Records from a collection
- - -
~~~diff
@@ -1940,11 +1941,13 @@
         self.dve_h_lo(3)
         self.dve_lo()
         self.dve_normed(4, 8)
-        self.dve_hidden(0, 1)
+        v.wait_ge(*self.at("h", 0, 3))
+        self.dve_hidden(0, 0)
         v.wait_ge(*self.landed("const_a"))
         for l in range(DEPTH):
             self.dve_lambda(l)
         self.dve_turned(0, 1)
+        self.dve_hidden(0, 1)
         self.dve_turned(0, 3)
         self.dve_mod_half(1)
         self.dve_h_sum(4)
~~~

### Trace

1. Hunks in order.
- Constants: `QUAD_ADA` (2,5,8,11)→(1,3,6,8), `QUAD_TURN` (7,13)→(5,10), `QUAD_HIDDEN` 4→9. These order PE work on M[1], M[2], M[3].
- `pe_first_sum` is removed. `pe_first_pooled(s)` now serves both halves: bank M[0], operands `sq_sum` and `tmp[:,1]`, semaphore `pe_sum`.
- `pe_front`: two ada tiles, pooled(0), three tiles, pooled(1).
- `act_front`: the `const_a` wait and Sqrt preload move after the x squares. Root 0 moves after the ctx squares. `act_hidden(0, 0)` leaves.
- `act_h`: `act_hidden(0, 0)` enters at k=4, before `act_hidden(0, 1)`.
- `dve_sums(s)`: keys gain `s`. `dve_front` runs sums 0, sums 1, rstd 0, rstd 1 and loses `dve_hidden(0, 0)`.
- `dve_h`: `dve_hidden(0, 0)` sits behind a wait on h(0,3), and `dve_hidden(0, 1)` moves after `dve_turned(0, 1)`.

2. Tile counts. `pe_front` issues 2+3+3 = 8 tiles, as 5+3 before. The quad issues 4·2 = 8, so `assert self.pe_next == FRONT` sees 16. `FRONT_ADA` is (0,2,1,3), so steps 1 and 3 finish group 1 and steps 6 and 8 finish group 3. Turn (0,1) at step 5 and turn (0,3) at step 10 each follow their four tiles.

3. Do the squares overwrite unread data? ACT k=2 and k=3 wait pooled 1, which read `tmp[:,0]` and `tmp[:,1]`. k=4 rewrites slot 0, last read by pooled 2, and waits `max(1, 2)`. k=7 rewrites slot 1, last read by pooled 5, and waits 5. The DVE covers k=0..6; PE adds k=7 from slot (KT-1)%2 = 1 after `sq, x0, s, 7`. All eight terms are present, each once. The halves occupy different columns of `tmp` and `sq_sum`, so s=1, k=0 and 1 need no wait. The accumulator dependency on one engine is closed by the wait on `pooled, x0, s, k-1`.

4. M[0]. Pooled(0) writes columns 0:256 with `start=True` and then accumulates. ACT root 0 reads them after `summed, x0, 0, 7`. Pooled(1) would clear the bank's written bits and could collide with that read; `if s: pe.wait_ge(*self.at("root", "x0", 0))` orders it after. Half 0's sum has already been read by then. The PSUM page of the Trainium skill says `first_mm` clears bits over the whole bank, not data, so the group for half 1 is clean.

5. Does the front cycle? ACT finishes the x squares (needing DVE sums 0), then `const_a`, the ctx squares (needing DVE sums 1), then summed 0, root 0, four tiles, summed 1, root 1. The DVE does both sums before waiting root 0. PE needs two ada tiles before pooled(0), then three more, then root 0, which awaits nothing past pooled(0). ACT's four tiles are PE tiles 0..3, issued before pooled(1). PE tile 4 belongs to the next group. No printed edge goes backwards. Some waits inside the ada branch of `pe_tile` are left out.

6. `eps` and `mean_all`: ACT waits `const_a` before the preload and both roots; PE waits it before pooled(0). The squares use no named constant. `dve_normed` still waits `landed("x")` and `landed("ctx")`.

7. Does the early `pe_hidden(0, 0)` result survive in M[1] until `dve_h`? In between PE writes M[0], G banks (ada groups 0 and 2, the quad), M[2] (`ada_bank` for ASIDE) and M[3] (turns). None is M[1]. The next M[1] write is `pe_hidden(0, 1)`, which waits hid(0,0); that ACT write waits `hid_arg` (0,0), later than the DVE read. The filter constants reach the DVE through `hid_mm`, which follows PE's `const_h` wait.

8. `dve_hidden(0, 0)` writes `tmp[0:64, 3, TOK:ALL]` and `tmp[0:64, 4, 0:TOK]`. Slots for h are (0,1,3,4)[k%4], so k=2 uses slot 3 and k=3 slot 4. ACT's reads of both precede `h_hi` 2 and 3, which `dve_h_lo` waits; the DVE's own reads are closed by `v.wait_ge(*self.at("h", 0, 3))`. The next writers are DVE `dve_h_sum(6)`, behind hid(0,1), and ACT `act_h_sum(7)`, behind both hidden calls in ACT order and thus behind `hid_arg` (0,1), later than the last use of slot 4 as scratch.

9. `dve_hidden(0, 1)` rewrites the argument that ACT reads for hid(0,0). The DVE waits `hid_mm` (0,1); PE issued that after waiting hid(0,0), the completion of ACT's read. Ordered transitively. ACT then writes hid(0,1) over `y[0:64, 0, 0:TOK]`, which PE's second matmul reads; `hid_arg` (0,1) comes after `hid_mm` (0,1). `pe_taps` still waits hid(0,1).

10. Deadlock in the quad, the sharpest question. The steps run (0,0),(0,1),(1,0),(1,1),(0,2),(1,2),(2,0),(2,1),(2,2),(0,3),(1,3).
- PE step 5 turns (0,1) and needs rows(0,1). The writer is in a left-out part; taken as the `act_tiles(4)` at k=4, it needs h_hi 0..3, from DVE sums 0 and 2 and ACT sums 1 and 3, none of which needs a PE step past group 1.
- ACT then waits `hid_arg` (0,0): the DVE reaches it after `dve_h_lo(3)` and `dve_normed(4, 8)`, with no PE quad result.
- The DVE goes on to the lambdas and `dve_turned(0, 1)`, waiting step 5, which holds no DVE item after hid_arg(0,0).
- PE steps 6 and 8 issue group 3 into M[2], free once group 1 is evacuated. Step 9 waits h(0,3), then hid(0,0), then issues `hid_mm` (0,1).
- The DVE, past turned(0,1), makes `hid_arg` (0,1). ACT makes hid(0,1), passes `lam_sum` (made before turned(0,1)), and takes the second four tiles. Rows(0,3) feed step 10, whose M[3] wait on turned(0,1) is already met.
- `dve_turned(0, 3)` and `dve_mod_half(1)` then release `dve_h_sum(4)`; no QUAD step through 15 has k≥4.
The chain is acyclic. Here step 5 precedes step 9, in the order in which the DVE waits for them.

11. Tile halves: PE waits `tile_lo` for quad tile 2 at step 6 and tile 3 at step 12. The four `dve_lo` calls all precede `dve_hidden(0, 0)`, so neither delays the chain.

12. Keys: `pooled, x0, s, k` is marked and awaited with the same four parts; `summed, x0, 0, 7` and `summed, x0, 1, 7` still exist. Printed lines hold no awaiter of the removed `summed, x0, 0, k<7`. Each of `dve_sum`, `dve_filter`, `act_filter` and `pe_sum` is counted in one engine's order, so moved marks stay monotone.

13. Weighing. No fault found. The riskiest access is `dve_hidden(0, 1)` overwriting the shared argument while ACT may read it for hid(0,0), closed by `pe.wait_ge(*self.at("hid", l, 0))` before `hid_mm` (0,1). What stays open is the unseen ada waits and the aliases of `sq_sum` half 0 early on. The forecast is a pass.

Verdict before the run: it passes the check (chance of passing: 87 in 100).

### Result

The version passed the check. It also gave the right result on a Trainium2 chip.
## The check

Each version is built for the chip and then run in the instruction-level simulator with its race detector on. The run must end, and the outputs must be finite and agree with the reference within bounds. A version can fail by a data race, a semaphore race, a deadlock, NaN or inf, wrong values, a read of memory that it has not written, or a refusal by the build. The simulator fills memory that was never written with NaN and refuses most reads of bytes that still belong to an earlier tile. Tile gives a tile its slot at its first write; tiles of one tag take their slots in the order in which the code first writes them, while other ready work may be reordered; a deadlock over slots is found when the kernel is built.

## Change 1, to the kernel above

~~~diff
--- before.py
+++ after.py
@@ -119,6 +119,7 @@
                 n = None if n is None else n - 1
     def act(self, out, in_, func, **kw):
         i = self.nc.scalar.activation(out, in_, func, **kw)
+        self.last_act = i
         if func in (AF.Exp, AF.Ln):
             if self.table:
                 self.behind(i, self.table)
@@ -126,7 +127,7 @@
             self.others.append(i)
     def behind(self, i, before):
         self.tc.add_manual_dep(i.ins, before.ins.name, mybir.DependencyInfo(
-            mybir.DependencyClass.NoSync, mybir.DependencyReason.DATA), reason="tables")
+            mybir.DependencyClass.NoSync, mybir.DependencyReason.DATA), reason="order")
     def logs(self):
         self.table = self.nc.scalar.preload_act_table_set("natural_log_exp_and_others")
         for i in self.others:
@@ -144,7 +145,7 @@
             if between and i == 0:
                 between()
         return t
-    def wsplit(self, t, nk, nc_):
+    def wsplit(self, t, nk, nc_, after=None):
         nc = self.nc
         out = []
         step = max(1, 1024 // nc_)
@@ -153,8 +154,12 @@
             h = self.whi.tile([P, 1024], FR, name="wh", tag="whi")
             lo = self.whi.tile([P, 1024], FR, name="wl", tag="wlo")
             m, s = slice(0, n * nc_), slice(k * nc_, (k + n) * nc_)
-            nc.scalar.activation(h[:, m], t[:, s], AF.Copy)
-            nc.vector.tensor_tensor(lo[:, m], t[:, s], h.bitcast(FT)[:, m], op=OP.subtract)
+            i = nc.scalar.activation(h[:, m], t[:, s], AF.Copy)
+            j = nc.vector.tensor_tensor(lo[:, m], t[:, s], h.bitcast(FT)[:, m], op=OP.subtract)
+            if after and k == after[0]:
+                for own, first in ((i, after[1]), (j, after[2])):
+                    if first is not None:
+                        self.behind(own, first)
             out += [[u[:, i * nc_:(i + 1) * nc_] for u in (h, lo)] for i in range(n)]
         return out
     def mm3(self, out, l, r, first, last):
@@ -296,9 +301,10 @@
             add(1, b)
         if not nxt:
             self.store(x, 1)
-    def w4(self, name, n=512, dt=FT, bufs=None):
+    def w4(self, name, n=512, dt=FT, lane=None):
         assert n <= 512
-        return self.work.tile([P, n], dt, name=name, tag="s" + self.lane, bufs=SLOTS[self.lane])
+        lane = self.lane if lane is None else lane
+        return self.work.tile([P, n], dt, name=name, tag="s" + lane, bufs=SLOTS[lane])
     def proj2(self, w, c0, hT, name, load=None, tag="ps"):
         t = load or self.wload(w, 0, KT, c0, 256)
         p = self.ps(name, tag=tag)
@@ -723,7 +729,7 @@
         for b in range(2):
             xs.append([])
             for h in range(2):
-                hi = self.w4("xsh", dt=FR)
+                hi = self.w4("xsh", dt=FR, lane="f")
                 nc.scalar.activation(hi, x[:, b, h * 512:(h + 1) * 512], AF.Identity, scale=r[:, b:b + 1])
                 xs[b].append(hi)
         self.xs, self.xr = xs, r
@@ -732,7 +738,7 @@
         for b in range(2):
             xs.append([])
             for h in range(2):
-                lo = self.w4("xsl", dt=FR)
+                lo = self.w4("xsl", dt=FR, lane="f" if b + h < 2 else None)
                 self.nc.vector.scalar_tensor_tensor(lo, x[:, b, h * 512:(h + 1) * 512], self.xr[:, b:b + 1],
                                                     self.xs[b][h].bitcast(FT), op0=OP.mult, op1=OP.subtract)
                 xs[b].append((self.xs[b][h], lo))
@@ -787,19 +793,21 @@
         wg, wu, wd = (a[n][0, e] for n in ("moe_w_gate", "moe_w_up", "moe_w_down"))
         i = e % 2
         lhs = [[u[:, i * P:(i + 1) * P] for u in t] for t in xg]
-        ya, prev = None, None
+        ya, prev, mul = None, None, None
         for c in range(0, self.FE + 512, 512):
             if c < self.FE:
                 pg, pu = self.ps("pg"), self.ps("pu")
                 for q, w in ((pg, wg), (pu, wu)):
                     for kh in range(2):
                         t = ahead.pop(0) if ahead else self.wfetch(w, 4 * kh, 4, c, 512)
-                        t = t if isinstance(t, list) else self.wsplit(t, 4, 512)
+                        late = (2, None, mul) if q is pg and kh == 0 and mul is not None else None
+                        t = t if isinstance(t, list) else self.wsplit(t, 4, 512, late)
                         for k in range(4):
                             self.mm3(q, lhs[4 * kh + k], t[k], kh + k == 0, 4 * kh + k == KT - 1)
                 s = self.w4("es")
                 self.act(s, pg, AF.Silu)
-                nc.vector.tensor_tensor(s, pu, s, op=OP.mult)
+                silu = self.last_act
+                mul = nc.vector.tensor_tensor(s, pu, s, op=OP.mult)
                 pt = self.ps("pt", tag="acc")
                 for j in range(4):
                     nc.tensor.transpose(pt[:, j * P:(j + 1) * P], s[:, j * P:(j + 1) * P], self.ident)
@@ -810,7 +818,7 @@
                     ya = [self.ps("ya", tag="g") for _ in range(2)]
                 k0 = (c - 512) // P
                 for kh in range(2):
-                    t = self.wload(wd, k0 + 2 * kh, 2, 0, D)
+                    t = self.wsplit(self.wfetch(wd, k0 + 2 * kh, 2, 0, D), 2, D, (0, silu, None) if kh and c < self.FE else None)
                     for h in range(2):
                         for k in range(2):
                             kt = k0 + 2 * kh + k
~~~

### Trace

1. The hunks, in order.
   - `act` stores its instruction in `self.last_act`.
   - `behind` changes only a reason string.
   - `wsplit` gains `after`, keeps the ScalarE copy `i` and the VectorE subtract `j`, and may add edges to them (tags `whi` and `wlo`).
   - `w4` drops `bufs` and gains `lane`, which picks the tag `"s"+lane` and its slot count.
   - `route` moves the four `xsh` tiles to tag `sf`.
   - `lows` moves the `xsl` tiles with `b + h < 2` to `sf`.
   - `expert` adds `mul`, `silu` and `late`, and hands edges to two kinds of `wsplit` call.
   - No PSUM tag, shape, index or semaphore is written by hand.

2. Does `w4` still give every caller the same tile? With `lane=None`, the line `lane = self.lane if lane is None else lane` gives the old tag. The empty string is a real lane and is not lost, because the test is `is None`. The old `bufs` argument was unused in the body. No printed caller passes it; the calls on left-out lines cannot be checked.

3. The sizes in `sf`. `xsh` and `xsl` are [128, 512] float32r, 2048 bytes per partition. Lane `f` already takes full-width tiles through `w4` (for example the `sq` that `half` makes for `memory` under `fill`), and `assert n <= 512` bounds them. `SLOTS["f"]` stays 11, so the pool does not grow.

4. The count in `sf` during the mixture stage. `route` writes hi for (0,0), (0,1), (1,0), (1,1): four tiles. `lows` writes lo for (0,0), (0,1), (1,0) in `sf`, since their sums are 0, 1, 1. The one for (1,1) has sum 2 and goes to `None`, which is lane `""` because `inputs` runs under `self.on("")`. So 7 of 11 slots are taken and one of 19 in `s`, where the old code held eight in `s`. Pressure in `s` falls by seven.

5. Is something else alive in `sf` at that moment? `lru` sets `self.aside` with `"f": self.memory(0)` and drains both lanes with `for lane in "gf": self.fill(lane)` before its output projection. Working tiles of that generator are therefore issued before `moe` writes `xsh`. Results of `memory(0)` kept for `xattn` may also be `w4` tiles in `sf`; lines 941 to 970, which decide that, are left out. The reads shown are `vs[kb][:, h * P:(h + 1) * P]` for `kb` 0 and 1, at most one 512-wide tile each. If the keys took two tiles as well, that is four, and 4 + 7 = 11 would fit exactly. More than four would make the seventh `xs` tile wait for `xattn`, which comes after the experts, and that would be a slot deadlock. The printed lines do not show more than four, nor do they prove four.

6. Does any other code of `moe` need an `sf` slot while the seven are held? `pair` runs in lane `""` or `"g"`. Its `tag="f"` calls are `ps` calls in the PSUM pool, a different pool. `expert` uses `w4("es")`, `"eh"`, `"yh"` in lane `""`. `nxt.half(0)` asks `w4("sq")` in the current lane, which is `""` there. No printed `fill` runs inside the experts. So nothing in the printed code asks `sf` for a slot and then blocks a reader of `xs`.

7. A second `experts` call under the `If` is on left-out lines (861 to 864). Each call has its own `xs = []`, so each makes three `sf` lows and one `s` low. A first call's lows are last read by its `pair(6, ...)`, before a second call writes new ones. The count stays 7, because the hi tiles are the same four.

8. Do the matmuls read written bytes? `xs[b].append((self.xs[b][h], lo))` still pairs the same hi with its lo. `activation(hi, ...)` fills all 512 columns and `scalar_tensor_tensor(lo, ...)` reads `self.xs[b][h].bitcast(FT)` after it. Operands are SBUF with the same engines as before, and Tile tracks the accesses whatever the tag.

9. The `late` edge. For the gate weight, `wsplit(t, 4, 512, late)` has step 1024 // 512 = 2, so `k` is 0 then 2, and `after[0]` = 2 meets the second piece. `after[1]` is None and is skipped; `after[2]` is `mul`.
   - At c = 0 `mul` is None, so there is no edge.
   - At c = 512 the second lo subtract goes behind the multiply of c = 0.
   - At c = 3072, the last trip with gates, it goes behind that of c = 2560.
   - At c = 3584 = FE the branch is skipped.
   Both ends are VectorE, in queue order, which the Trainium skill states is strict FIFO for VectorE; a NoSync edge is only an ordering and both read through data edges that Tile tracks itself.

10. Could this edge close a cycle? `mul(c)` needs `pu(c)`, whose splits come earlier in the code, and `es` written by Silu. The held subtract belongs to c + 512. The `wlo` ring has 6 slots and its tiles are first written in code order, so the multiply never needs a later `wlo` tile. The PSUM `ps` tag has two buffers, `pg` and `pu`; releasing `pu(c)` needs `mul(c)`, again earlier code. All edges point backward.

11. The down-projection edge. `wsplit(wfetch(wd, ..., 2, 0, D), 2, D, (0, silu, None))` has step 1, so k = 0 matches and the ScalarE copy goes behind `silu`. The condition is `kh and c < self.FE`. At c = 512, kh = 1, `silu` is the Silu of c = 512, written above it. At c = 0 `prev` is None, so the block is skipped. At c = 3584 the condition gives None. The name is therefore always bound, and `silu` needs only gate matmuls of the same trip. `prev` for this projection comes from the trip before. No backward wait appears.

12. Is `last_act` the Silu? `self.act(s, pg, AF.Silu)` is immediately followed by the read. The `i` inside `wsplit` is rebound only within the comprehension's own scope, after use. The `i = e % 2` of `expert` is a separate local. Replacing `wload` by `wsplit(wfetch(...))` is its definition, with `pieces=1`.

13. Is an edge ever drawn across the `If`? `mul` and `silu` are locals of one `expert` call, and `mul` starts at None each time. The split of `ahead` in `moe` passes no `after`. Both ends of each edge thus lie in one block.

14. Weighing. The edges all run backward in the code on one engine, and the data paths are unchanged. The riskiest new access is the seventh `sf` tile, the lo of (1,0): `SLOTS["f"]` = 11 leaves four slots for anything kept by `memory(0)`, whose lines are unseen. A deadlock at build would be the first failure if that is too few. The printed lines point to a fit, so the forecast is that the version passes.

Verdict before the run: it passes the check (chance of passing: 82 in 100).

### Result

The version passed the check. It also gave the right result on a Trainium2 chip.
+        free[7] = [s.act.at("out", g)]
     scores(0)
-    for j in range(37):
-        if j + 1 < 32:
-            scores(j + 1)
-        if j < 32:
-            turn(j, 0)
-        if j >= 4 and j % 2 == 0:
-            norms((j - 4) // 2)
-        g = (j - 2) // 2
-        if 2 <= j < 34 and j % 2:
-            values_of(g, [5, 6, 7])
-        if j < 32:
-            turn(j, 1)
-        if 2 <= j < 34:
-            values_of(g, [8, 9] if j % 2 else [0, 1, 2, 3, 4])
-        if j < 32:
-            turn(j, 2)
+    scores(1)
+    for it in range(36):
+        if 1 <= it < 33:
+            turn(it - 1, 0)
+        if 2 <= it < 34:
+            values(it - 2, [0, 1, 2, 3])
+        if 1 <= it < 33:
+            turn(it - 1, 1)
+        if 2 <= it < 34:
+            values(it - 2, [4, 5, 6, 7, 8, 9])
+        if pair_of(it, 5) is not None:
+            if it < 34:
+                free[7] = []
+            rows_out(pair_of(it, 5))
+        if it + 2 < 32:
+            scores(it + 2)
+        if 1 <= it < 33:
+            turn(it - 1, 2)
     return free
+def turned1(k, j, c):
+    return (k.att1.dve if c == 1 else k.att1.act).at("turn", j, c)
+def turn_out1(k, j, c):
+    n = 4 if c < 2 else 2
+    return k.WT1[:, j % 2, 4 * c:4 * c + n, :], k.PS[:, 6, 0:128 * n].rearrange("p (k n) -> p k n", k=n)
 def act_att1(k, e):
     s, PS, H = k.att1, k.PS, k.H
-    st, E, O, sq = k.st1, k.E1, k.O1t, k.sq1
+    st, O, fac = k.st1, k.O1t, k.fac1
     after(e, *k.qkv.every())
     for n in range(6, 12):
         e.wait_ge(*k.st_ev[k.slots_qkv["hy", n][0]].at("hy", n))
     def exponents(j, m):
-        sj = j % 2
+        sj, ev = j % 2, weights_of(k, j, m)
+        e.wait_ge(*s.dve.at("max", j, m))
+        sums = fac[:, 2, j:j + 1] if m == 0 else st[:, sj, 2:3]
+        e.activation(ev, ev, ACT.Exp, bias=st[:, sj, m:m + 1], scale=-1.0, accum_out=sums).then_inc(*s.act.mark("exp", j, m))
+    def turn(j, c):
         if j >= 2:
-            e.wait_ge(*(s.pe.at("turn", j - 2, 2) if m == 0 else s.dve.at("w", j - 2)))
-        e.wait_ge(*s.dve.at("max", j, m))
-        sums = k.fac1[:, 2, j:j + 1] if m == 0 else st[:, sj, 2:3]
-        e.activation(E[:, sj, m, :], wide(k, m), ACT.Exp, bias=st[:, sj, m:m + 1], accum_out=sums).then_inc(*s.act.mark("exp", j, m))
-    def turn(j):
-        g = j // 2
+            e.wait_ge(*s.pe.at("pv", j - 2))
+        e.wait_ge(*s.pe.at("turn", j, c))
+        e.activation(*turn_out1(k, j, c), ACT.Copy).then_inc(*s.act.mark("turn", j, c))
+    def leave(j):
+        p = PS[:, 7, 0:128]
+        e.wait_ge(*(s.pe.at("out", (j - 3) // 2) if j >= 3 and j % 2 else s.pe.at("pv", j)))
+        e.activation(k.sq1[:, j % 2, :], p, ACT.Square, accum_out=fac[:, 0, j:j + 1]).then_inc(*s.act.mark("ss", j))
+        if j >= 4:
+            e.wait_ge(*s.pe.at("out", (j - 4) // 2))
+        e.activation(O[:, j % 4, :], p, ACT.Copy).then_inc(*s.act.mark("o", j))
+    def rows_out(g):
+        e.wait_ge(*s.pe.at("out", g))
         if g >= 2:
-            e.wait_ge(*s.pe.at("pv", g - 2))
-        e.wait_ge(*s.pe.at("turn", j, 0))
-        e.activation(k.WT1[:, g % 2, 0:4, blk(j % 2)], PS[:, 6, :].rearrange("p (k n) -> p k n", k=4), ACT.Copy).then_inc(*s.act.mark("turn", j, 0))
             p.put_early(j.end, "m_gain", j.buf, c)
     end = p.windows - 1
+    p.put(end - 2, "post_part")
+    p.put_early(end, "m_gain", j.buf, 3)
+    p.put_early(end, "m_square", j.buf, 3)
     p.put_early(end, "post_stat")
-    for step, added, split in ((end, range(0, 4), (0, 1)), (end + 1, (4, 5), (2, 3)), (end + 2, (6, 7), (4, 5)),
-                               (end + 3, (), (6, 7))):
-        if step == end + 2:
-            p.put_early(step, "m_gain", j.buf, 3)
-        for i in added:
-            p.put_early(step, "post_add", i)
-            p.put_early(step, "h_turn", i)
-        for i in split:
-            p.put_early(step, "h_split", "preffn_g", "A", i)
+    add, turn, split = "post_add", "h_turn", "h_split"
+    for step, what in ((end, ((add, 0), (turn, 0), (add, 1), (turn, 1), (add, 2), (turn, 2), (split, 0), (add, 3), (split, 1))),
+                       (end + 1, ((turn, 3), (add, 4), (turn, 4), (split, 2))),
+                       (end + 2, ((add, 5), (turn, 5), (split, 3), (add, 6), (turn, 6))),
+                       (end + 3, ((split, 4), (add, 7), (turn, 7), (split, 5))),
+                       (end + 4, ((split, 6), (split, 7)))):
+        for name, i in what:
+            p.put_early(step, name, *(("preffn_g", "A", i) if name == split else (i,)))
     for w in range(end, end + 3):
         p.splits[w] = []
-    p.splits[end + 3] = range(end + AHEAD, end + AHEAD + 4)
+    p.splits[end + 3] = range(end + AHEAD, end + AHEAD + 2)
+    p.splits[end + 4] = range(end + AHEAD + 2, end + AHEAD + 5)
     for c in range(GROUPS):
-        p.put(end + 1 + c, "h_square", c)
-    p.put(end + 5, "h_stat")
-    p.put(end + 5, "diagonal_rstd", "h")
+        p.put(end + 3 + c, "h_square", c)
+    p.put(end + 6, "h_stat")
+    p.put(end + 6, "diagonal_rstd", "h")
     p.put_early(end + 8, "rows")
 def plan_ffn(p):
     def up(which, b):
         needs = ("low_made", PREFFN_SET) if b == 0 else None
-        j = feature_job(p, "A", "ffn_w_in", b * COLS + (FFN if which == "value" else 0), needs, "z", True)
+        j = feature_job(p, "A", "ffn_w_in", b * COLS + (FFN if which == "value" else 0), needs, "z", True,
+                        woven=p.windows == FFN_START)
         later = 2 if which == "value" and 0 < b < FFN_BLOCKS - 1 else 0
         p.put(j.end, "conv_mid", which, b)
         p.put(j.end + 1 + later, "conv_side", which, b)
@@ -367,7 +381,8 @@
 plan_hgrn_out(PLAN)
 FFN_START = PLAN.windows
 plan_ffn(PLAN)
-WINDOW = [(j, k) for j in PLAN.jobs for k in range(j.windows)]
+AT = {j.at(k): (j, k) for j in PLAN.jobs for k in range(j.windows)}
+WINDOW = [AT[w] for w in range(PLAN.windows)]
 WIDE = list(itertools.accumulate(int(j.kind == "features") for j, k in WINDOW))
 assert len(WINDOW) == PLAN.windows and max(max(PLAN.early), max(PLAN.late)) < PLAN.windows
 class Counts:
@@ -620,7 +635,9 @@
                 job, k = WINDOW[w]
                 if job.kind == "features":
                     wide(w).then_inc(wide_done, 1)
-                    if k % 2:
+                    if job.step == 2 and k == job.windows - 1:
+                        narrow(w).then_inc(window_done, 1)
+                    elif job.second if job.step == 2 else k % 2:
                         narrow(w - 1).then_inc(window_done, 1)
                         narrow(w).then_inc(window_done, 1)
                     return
- - -
Problem to solve
Each line of the data that holds "rewrites" should be reported.

Exercise answer
3. Do the squares overwrite unread data? ACT k=2 and k=3 wait pooled 1, which read `tmp[:,0]` and `tmp[:,1]`. k=4 rewrites slot 0, last read by pooled 2, and waits `max(1, 2)`. k=7 rewrites slot 1, last read by pooled 5, and waits 5. The DVE covers k=0..6; PE adds k=7 from slot (KT-1)%2 = 1 after `sq, x0, s, 7`. All eight terms are present, each once. The halves occupy different columns of `tmp` and `sq_sum`, so s=1, k=0 and 1 need no wait. The accumulator dependency on one engine is closed by the wait on `pooled, x0, s, k-1`.
9. `dve_hidden(0, 1)` rewrites the argument that ACT reads for hid(0,0). The DVE waits `hid_mm` (0,1); PE issued that after waiting hid(0,0), the completion of ACT's read. Ordered transitively. ACT then writes hid(0,1) over `y[0:64, 0, 0:TOK]`, which PE's second matmul reads; `hid_arg` (0,1) comes after `hid_mm` (0,1). `pe_taps` still waits hid(0,1).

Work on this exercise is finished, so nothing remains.